§ DESCRIPTION OF THE TASK: Retype, word for word, every line of the records below starting at the one that contains "4. Which xT" and ending at the one that contains "5. The mp=0 trip by hand."; include both of those lines and nothing more.

Records drawn from a dataset:
┄┄┄┄┄┄

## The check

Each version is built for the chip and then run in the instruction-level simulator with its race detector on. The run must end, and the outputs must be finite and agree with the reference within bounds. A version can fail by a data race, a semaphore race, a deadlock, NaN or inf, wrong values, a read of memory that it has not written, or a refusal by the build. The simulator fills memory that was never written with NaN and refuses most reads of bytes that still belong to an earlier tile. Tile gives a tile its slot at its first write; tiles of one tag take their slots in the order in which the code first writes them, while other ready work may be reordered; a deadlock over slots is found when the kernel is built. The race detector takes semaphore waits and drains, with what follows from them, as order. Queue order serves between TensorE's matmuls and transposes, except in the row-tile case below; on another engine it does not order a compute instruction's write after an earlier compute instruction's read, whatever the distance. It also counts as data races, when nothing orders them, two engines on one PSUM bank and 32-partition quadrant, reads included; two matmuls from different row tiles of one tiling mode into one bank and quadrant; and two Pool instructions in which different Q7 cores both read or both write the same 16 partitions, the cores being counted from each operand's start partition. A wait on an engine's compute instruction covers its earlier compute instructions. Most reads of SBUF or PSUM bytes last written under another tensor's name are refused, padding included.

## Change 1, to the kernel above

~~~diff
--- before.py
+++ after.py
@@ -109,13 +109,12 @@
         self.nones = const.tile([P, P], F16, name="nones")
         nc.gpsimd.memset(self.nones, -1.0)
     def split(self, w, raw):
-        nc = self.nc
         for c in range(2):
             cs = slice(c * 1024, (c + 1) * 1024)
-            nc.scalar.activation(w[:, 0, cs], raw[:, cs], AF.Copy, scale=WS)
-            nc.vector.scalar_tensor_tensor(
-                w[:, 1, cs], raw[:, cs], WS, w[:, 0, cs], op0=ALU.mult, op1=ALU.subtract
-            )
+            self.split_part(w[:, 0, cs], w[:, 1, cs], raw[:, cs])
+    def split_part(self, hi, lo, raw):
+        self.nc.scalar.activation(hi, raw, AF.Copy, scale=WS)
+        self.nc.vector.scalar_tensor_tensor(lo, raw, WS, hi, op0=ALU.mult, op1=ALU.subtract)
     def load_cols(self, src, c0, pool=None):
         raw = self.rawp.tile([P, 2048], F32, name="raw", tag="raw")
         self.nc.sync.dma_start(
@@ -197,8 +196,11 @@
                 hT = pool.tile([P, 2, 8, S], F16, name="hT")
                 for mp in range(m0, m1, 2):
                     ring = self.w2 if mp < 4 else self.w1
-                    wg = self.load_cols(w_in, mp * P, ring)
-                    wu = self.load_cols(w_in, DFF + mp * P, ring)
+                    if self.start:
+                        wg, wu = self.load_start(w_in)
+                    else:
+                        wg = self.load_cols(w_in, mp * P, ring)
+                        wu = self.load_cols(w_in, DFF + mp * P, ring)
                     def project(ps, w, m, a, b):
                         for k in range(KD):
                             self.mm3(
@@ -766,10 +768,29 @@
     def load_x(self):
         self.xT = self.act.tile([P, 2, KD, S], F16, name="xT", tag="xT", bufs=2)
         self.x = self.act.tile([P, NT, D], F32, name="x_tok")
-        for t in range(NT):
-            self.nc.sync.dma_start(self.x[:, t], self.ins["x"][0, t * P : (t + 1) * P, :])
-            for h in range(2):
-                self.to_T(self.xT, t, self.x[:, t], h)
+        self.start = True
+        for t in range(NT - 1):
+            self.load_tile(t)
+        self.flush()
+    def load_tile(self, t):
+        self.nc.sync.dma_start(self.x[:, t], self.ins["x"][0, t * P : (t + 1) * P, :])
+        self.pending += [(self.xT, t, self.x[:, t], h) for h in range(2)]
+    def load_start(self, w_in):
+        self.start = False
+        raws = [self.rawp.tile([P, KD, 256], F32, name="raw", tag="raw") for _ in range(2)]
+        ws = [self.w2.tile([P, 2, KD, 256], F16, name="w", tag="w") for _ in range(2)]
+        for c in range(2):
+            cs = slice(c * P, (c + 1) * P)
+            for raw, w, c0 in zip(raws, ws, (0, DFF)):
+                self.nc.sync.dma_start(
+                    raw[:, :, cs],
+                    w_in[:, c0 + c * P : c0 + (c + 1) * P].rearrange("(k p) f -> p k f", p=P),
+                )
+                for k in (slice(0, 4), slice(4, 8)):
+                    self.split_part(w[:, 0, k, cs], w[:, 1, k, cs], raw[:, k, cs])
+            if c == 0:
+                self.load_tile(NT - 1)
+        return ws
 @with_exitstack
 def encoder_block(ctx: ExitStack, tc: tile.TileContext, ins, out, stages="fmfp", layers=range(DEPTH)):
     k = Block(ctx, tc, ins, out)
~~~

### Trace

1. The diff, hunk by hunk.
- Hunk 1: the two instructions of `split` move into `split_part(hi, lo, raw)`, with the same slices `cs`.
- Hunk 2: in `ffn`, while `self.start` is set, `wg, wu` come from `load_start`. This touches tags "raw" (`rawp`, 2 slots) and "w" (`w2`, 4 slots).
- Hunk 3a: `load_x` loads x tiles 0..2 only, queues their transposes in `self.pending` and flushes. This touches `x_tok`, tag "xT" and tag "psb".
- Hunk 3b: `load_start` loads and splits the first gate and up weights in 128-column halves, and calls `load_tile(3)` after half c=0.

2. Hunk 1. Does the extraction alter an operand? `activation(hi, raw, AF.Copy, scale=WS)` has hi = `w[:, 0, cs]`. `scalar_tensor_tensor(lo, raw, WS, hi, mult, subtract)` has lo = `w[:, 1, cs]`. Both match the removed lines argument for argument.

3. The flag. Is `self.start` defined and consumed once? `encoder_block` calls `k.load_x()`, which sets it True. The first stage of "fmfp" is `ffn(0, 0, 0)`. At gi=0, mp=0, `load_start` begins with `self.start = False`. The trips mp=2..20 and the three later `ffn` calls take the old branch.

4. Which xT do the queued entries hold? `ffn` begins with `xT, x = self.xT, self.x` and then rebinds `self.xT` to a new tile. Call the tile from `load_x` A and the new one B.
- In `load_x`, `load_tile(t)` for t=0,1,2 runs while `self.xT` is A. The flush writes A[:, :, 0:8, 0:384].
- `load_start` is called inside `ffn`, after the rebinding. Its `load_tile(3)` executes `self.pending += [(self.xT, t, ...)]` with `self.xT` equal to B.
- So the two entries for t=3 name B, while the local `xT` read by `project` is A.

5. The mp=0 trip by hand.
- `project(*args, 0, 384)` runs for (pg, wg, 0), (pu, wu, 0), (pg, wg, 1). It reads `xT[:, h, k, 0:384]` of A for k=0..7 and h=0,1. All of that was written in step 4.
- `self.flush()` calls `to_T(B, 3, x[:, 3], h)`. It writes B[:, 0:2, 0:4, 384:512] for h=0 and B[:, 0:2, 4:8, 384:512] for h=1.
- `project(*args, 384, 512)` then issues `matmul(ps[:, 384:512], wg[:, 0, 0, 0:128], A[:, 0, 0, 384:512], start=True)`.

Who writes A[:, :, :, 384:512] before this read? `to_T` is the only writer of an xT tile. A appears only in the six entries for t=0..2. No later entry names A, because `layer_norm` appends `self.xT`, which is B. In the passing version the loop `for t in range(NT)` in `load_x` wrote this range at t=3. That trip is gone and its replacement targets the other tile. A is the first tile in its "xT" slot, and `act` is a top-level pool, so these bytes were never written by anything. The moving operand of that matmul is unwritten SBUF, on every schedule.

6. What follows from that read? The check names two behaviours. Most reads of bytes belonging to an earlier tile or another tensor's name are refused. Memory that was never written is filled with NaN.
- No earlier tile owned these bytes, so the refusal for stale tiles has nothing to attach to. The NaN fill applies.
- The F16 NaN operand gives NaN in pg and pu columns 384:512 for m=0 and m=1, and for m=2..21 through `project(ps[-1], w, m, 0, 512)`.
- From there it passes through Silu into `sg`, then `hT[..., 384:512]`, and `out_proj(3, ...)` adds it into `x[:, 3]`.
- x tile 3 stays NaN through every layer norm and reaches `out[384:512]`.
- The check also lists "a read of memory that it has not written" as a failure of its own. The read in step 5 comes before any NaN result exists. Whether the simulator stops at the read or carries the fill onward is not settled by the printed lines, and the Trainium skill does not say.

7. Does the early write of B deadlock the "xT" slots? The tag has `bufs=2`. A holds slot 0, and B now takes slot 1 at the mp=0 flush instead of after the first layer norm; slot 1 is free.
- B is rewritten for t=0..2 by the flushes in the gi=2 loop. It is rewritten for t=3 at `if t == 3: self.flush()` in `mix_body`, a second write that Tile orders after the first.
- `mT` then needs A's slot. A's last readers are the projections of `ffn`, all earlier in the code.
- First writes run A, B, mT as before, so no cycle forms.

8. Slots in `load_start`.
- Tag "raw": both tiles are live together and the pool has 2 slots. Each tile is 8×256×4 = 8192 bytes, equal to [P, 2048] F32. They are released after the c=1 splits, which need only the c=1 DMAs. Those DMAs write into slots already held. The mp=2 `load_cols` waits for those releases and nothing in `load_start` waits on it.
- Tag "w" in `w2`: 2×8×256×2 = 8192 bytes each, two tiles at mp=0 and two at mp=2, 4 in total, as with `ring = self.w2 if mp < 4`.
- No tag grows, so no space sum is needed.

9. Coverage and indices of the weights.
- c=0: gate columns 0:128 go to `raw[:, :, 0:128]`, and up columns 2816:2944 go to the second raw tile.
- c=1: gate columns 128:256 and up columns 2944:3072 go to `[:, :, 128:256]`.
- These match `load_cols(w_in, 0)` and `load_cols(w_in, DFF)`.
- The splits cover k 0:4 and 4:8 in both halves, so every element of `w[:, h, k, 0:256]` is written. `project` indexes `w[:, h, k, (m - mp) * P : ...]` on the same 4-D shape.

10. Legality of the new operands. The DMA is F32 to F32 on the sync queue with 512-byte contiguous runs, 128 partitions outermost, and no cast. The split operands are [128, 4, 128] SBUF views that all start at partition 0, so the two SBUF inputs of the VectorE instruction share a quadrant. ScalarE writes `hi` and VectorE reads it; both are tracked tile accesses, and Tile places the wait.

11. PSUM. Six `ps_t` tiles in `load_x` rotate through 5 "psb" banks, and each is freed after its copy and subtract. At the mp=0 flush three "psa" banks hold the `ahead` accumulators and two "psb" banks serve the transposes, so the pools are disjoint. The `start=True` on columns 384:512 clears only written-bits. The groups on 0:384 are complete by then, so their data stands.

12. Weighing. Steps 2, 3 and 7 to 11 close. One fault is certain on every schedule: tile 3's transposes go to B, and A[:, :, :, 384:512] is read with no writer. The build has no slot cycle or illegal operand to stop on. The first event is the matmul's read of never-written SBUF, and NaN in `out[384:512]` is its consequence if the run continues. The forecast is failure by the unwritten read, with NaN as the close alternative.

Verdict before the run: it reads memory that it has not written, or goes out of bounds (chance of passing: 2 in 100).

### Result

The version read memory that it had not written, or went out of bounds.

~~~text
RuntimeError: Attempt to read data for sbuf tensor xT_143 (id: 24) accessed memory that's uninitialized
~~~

┄┄┄┄┄┄

§ YOUR SOLUTION:
4. Which xT do the queued entries hold? `ffn` begins with `xT, x = self.xT, self.x` and then rebinds `self.xT` to a new tile. Call the tile from `load_x` A and the new one B.
- In `load_x`, `load_tile(t)` for t=0,1,2 runs while `self.xT` is A. The flush writes A[:, :, 0:8, 0:384].
- `load_start` is called inside `ffn`, after the rebinding. Its `load_tile(3)` executes `self.pending += [(self.xT, t, ...)]` with `self.xT` equal to B.
- So the two entries for t=3 name B, while the local `xT` read by `project` is A.

5. The mp=0 trip by hand.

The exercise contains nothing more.